→ **Listed records**:
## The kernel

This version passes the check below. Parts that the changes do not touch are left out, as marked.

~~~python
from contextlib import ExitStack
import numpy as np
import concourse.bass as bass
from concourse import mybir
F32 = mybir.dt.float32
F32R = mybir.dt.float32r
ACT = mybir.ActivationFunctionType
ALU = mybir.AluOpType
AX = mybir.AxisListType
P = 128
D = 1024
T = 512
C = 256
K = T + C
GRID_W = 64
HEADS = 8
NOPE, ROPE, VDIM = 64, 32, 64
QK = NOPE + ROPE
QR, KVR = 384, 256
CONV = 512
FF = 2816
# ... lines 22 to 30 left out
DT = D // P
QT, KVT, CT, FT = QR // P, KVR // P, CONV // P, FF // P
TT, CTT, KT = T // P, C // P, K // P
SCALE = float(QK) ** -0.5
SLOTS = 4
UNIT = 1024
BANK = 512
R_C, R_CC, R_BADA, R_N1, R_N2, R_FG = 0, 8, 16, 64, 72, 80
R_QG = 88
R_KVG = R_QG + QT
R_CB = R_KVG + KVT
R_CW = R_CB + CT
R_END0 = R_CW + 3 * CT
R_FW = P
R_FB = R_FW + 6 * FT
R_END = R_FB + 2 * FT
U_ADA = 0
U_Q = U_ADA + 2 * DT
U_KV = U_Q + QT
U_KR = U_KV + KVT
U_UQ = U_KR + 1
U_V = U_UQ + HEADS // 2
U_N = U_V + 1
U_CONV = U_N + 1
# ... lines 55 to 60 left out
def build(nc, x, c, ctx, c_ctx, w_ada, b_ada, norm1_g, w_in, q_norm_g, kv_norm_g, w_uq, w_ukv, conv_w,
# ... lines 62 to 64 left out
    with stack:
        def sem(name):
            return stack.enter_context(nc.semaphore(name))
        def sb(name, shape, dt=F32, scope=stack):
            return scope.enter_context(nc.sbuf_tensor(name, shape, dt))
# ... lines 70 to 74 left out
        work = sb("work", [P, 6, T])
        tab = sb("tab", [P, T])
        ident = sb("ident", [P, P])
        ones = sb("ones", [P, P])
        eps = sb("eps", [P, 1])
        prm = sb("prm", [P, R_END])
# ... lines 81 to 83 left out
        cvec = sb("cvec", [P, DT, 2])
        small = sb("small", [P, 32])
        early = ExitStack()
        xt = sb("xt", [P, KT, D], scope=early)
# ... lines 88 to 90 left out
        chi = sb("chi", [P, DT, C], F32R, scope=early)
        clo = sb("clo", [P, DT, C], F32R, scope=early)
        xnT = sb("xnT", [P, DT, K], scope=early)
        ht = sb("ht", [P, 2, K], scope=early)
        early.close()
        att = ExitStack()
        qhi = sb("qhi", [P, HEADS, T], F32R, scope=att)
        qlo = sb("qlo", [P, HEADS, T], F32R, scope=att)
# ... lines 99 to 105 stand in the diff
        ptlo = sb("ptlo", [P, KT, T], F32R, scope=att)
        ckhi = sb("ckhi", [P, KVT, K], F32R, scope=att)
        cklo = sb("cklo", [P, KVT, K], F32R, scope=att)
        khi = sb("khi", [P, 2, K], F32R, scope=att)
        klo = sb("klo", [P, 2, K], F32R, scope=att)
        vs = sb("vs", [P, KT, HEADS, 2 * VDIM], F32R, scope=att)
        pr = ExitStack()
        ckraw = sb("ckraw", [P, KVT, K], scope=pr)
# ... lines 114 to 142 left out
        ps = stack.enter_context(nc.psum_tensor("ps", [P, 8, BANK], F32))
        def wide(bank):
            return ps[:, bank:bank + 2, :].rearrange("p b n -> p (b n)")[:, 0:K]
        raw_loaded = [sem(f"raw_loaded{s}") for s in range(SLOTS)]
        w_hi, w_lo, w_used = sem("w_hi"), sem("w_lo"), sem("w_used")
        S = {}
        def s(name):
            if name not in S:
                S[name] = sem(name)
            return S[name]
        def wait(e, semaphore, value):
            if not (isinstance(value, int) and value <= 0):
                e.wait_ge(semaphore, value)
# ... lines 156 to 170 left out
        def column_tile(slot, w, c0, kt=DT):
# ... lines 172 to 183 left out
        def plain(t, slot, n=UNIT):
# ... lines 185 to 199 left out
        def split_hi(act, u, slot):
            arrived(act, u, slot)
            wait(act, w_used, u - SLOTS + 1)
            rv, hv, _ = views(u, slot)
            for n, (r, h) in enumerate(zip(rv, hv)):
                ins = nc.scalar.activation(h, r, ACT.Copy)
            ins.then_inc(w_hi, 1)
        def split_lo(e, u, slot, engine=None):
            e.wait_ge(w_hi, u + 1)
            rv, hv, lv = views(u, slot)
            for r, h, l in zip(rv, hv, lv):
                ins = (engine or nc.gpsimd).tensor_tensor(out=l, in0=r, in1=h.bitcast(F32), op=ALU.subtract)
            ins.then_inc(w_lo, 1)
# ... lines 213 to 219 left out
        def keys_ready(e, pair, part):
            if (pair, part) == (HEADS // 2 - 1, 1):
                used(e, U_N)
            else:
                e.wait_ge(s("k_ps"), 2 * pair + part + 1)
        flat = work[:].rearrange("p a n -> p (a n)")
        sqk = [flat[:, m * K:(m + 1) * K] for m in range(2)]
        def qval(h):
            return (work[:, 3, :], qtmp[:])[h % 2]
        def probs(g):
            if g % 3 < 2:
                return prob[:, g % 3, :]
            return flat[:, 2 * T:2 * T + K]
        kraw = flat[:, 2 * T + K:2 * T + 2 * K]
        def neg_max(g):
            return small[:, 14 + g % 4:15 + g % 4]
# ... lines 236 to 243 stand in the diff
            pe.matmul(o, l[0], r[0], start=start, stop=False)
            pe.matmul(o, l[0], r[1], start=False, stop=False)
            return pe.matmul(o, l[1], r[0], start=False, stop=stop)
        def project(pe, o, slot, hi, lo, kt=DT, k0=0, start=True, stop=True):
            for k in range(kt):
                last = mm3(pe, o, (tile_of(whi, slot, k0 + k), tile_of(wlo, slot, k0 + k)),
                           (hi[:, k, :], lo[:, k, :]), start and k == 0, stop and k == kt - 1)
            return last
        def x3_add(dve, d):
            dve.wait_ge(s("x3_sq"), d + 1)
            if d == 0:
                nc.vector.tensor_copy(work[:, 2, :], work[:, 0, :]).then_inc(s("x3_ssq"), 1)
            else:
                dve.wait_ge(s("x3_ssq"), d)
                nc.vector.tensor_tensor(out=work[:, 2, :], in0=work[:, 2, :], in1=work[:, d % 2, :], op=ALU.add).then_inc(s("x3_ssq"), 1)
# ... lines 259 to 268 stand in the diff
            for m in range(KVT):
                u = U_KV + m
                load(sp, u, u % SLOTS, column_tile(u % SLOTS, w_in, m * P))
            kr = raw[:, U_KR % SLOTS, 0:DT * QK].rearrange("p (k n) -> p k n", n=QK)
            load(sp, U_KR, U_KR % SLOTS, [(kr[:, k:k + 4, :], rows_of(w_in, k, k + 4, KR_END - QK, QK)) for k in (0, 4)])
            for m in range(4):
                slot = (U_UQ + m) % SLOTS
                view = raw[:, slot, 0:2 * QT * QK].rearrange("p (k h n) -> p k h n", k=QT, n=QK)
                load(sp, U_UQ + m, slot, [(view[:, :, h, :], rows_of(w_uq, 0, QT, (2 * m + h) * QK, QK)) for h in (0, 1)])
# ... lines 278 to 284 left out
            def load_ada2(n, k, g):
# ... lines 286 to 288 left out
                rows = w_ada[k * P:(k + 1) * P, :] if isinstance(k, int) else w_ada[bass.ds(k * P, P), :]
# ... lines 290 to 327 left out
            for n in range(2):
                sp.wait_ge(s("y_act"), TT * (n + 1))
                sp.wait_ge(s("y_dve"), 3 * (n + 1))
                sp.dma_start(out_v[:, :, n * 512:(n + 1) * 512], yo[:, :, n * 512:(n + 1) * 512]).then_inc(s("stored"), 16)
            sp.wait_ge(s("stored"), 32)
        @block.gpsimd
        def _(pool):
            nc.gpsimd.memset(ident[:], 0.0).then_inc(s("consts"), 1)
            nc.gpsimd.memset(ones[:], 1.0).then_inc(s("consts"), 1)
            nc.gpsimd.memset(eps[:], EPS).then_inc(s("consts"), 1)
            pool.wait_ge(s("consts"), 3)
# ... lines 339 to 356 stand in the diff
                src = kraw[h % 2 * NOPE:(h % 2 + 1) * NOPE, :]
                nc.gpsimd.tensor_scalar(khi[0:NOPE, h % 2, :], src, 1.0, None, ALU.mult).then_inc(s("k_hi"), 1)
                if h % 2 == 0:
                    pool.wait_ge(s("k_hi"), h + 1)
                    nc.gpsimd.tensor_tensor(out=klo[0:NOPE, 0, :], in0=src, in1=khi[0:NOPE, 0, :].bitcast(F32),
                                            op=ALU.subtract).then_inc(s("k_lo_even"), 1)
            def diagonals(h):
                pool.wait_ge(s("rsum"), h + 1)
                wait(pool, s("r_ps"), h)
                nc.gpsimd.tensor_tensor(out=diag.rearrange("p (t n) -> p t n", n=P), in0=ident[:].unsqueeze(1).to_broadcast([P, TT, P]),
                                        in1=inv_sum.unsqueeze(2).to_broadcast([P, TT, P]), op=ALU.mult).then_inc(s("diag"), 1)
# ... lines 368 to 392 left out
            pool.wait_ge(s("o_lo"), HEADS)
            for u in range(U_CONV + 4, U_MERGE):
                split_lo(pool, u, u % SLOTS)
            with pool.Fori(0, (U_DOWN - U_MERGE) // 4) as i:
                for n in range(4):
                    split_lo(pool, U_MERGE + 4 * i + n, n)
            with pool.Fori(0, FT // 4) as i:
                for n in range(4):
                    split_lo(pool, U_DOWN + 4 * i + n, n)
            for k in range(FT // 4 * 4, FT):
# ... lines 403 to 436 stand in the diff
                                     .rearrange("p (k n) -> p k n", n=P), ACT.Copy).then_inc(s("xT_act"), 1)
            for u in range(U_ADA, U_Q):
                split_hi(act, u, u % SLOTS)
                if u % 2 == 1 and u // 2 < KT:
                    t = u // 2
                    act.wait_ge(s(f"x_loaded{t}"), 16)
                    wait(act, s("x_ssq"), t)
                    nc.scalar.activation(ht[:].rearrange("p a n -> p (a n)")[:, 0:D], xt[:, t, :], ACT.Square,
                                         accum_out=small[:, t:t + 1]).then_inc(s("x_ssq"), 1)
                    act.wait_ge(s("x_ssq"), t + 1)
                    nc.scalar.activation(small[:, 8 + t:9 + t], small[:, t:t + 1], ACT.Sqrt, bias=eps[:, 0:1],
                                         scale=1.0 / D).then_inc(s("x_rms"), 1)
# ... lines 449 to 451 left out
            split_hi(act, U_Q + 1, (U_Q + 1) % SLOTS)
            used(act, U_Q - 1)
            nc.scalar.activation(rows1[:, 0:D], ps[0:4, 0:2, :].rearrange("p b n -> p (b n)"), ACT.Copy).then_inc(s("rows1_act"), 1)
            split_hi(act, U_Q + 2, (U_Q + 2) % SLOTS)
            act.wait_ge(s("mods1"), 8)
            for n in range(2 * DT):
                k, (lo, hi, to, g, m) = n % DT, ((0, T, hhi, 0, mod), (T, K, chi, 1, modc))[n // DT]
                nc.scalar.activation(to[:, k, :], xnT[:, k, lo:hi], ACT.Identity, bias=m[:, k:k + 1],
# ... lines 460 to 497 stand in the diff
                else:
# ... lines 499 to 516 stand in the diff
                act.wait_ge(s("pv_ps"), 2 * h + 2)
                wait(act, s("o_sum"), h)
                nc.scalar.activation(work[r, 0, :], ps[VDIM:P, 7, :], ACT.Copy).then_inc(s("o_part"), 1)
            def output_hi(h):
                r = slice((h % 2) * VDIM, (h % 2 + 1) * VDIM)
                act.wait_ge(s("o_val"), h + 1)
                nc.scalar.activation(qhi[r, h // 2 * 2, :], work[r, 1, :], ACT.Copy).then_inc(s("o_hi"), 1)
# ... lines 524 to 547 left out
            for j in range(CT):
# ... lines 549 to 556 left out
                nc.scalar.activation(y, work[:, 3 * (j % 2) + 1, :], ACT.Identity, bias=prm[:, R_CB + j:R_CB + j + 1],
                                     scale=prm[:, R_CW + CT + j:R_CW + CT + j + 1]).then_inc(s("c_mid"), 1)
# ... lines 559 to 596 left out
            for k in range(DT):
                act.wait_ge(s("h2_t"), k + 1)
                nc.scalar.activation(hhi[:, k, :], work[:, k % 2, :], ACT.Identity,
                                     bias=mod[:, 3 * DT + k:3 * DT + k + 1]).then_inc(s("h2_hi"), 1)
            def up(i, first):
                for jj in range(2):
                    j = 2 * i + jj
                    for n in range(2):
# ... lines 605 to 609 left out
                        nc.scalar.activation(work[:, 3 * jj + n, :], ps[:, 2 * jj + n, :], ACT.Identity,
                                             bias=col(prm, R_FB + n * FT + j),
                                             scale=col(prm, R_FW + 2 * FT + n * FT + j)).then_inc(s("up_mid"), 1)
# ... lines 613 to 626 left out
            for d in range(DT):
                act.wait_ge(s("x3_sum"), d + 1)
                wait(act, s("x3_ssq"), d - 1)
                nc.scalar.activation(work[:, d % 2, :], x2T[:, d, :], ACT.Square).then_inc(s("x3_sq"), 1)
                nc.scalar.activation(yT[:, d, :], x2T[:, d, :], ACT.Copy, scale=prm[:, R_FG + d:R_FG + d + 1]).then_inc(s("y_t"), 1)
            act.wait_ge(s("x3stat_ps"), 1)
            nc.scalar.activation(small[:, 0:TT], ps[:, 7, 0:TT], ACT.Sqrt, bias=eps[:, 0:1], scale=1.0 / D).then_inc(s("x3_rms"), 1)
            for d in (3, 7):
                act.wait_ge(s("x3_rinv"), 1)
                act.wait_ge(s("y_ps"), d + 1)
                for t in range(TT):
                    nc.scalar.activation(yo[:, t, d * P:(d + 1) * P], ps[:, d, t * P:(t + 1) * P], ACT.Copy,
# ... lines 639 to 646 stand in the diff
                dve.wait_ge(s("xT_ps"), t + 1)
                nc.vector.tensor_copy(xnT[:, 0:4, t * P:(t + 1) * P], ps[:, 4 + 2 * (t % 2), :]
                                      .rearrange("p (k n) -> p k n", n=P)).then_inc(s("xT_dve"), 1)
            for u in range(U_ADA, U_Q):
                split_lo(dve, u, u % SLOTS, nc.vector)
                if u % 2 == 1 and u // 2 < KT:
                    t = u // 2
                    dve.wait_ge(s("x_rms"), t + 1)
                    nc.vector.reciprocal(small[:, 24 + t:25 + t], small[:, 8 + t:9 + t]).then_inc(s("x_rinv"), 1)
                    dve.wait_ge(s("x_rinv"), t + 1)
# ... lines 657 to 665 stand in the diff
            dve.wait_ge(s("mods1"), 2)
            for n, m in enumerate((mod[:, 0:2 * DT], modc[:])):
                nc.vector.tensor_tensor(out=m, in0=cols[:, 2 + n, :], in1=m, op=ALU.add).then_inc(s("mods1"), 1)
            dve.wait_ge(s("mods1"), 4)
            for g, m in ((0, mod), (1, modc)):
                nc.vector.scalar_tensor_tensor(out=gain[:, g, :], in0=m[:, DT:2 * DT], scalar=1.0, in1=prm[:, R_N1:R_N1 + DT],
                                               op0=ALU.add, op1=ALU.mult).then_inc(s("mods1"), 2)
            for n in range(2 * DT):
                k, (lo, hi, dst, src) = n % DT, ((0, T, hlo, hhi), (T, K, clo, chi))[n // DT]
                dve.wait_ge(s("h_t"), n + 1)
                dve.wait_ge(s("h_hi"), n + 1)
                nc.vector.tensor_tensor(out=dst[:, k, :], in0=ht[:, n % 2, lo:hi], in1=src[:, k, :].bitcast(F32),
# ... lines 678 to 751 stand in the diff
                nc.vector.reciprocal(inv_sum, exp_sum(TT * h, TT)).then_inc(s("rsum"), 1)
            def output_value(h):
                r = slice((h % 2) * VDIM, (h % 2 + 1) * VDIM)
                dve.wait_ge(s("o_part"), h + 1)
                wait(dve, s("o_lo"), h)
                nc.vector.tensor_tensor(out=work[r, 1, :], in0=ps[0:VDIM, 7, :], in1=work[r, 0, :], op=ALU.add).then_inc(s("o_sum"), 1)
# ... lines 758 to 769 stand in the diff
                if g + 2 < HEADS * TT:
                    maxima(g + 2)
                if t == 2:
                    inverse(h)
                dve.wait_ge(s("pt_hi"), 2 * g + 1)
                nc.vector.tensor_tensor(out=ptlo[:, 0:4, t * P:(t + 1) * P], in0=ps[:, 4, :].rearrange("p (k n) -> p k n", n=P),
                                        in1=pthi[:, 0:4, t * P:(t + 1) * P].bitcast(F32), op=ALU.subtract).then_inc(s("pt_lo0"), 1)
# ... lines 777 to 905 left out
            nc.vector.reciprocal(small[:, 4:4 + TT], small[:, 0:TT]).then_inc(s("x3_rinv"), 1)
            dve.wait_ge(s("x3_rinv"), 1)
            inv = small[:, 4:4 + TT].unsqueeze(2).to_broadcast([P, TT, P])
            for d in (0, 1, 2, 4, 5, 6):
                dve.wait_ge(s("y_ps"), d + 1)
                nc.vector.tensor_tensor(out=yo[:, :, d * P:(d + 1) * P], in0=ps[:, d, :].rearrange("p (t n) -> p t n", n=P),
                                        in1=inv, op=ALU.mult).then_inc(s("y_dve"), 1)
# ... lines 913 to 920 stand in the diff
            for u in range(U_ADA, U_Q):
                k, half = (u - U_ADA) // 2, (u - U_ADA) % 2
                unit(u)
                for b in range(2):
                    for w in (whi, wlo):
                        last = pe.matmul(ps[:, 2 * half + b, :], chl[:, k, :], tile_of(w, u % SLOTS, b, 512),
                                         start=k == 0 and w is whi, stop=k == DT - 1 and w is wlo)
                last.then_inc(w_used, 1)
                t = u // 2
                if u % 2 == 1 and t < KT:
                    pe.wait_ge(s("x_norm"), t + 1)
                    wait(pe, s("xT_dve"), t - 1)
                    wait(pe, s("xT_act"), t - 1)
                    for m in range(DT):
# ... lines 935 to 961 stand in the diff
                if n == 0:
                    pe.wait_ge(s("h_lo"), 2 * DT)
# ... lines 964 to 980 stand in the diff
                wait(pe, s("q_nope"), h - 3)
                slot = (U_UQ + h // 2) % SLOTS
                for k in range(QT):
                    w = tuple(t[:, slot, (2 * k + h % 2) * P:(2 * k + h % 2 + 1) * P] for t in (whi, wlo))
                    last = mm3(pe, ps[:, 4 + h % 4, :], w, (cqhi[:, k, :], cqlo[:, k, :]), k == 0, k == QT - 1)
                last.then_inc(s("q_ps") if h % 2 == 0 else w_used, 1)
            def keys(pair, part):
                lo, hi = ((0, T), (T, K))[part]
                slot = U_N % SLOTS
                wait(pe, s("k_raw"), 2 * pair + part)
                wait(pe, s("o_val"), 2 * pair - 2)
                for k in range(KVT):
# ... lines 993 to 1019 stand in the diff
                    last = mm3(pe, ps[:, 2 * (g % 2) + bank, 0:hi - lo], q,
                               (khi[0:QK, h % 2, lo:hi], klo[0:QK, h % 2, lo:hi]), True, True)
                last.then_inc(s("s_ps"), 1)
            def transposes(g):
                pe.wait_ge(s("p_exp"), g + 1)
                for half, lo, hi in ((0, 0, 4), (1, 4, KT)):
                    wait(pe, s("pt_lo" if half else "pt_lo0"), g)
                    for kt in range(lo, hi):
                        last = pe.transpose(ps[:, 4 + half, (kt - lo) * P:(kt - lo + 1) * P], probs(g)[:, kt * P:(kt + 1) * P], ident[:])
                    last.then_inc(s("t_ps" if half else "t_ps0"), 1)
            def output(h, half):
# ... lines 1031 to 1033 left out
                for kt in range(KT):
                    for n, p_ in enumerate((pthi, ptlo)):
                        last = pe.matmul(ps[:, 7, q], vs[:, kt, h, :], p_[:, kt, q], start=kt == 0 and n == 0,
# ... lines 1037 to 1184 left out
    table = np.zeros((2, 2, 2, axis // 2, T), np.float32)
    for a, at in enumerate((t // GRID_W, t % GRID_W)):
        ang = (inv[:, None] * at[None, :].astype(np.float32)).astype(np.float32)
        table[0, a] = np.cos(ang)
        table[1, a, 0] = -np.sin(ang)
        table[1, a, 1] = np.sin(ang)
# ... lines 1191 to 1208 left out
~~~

→ **Exercise aim**: Return each line of the material above in which the string "consts" appears.

→ **Response to the exercise**:
            nc.gpsimd.memset(ident[:], 0.0).then_inc(s("consts"), 1)
            nc.gpsimd.memset(ones[:], 1.0).then_inc(s("consts"), 1)
            nc.gpsimd.memset(eps[:], EPS).then_inc(s("consts"), 1)
            pool.wait_ge(s("consts"), 3)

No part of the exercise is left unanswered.